### WHAT THIS TASK INVOLVES
Nothing should appear in the answer except the lines from the one containing "BAND = (LEFT_CHUNKS + 1) * CHUNK" through the end of the records below, written out exactly.

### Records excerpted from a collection
== Segment start ==
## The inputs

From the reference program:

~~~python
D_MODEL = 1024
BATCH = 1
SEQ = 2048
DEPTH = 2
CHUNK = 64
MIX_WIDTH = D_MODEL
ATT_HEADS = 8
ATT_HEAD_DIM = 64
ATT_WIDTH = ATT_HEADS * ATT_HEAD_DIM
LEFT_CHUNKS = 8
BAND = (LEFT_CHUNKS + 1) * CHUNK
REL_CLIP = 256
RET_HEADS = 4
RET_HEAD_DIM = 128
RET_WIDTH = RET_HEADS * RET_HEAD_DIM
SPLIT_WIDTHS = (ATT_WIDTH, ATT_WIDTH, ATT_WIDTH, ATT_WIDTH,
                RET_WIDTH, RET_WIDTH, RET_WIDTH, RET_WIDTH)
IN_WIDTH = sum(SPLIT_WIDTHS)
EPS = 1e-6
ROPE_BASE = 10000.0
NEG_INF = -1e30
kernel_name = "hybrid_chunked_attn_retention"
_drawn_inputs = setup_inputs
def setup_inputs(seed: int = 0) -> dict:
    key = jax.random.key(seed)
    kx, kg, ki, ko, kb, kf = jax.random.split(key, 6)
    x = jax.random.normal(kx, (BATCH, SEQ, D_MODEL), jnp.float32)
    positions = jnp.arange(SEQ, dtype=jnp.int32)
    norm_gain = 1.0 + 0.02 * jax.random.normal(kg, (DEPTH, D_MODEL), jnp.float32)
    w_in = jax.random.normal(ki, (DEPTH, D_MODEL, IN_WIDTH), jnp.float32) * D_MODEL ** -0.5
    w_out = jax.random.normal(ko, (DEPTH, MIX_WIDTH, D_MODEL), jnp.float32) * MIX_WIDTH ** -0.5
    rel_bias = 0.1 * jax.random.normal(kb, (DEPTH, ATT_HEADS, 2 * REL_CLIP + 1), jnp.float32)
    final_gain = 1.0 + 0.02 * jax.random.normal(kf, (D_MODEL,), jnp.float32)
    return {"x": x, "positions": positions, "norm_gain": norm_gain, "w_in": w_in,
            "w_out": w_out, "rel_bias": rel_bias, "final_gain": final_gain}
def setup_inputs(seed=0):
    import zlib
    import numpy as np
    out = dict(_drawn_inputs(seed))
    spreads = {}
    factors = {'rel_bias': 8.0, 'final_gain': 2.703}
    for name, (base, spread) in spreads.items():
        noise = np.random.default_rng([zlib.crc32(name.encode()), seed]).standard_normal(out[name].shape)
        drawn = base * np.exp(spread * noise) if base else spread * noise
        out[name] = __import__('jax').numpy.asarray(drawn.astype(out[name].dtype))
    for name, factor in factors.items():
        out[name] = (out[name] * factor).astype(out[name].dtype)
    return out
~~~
== Segment end ==
### TASK ANSWER
BAND = (LEFT_CHUNKS + 1) * CHUNK
REL_CLIP = 256
RET_HEADS = 4
RET_HEAD_DIM = 128
RET_WIDTH = RET_HEADS * RET_HEAD_DIM
SPLIT_WIDTHS = (ATT_WIDTH, ATT_WIDTH, ATT_WIDTH, ATT_WIDTH,
                RET_WIDTH, RET_WIDTH, RET_WIDTH, RET_WIDTH)
IN_WIDTH = sum(SPLIT_WIDTHS)
EPS = 1e-6
ROPE_BASE = 10000.0
NEG_INF = -1e30
kernel_name = "hybrid_chunked_attn_retention"
_drawn_inputs = setup_inputs
def setup_inputs(seed: int = 0) -> dict:
    key = jax.random.key(seed)
    kx, kg, ki, ko, kb, kf = jax.random.split(key, 6)
    x = jax.random.normal(kx, (BATCH, SEQ, D_MODEL), jnp.float32)
    positions = jnp.arange(SEQ, dtype=jnp.int32)
    norm_gain = 1.0 + 0.02 * jax.random.normal(kg, (DEPTH, D_MODEL), jnp.float32)
    w_in = jax.random.normal(ki, (DEPTH, D_MODEL, IN_WIDTH), jnp.float32) * D_MODEL ** -0.5
    w_out = jax.random.normal(ko, (DEPTH, MIX_WIDTH, D_MODEL), jnp.float32) * MIX_WIDTH ** -0.5
    rel_bias = 0.1 * jax.random.normal(kb, (DEPTH, ATT_HEADS, 2 * REL_CLIP + 1), jnp.float32)
    final_gain = 1.0 + 0.02 * jax.random.normal(kf, (D_MODEL,), jnp.float32)
    return {"x": x, "positions": positions, "norm_gain": norm_gain, "w_in": w_in,
            "w_out": w_out, "rel_bias": rel_bias, "final_gain": final_gain}
def setup_inputs(seed=0):
    import zlib
    import numpy as np
    out = dict(_drawn_inputs(seed))
    spreads = {}
    factors = {'rel_bias': 8.0, 'final_gain': 2.703}
    for name, (base, spread) in spreads.items():
        noise = np.random.default_rng([zlib.crc32(name.encode()), seed]).standard_normal(out[name].shape)
        drawn = base * np.exp(spread * noise) if base else spread * noise
        out[name] = __import__('jax').numpy.asarray(drawn.astype(out[name].dtype))
    for name, factor in factors.items():
        out[name] = (out[name] * factor).astype(out[name].dtype)
    return out
~~~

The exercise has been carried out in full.